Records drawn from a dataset
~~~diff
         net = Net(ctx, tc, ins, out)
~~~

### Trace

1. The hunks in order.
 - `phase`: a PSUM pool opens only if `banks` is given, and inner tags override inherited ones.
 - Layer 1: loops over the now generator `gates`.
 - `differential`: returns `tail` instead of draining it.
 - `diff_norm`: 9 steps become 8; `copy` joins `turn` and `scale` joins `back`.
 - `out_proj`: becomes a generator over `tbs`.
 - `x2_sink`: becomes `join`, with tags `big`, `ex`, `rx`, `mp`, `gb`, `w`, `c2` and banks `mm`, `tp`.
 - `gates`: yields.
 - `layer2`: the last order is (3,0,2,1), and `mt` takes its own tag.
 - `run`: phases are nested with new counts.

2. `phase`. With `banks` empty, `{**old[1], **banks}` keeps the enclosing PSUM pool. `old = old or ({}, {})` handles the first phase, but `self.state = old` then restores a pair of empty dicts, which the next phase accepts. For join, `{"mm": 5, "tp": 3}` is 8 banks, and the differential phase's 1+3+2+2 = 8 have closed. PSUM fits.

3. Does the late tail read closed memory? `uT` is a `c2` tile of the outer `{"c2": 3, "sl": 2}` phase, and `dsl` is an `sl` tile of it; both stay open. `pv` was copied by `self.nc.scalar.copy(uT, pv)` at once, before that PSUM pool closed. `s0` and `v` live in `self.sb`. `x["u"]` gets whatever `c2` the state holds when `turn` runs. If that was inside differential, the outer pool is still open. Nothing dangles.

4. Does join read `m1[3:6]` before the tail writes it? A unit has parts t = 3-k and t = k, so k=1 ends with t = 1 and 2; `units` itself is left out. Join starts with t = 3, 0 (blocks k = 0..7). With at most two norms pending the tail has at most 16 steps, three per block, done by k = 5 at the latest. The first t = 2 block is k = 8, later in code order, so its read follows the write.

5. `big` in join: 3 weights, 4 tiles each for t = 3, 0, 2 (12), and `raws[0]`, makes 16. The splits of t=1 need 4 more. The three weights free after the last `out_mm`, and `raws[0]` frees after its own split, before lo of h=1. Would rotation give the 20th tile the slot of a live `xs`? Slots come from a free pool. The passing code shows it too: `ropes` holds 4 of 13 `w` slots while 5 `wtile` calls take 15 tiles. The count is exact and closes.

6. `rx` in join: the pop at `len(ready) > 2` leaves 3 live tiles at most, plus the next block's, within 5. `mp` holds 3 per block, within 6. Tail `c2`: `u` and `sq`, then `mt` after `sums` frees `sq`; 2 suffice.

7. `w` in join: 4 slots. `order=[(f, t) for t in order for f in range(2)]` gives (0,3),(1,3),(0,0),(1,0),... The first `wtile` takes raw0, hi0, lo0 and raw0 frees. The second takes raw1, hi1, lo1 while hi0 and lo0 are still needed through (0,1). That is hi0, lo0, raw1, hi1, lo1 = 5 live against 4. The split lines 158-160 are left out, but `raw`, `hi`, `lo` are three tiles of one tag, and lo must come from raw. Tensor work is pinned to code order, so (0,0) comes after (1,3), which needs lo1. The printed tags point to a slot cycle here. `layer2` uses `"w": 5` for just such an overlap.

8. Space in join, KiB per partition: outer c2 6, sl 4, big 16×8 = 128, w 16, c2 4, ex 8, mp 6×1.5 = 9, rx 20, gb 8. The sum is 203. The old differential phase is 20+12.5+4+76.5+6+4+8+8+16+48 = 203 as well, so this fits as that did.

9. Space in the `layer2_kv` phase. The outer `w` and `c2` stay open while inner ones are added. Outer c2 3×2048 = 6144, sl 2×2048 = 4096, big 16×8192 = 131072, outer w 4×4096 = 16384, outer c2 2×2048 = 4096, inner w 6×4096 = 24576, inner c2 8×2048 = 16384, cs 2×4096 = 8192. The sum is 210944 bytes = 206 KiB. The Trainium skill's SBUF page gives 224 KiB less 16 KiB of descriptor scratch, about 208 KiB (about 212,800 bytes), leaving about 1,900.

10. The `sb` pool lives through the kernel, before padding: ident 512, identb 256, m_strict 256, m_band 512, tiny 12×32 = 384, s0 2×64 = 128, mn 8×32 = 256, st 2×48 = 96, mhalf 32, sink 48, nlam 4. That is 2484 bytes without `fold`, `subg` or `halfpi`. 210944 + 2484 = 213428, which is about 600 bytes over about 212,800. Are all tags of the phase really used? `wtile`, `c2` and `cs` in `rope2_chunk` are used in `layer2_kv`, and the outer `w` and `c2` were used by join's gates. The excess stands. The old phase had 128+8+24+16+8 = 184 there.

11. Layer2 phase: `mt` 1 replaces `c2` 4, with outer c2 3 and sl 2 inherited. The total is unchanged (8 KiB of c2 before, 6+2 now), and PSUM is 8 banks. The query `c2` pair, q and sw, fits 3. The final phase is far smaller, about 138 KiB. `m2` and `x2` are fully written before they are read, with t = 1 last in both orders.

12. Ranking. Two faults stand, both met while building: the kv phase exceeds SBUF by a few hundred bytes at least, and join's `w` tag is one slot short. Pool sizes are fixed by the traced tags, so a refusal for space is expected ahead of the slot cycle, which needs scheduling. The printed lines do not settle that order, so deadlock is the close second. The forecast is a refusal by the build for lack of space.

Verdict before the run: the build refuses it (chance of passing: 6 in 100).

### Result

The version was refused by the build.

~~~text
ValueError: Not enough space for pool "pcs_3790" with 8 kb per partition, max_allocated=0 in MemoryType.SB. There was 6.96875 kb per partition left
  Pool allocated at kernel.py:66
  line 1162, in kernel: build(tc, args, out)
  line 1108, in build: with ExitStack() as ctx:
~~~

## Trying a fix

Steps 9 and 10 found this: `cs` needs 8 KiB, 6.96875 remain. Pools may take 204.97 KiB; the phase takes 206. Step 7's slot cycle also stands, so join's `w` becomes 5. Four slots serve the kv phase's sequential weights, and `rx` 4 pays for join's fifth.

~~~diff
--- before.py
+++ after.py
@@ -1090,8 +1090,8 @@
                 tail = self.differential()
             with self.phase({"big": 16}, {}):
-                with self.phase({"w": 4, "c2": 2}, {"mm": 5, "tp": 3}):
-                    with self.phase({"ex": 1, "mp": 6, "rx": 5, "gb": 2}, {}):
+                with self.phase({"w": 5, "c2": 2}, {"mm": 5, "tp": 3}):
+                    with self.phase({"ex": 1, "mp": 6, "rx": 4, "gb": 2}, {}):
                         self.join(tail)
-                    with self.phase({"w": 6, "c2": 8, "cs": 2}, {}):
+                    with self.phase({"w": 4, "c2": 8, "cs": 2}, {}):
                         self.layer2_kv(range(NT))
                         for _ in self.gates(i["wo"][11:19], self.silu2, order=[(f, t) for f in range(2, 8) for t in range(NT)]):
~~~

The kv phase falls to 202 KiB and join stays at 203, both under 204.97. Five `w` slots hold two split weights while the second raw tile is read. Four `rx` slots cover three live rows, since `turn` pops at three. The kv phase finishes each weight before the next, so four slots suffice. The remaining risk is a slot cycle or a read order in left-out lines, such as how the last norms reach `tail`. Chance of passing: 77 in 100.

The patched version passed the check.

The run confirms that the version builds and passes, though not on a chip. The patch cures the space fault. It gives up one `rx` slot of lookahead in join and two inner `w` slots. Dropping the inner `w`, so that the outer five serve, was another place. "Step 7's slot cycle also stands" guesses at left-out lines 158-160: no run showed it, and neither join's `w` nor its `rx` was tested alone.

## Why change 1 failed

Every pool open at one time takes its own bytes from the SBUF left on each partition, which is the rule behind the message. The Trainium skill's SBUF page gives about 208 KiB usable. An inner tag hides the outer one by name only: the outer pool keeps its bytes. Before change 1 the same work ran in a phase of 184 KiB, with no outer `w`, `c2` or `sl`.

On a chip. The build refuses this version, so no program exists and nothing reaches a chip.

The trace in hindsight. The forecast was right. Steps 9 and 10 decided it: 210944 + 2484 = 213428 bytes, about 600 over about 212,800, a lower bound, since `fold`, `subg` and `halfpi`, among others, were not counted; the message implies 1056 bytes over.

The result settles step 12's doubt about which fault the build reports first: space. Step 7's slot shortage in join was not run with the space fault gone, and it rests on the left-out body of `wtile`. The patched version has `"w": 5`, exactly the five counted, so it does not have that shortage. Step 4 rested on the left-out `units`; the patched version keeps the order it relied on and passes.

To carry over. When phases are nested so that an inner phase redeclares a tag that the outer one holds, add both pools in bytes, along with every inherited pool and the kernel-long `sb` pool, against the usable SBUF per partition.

Aim of the exercise: A word-for-word copy of the lines above from the one with "128+8+24+16+8 = 184 there." through the one with "in both orders.", inclusive, is the only output wanted.

Written reply:
10. The `sb` pool lives through the kernel, before padding: ident 512, identb 256, m_strict 256, m_band 512, tiny 12×32 = 384, s0 2×64 = 128, mn 8×32 = 256, st 2×48 = 96, mhalf 32, sink 48, nlam 4. That is 2484 bytes without `fold`, `subg` or `halfpi`. 210944 + 2484 = 213428, which is about 600 bytes over about 212,800. Are all tags of the phase really used? `wtile`, `c2` and `cs` in `rope2_chunk` are used in `layer2_kv`, and the outer `w` and `c2` were used by join's gates. The excess stands. The old phase had 128+8+24+16+8 = 184 there.

11. Layer2 phase: `mt` 1 replaces `c2` 4, with outer c2 3 and sl 2 inherited. The total is unchanged (8 KiB of c2 before, 6+2 now), and PSUM is 8 banks. The query `c2` pair, q and sw, fits 3. The final phase is far smaller, about 138 KiB. `m2` and `x2` are fully written before they are read, with t = 1 last in both orders.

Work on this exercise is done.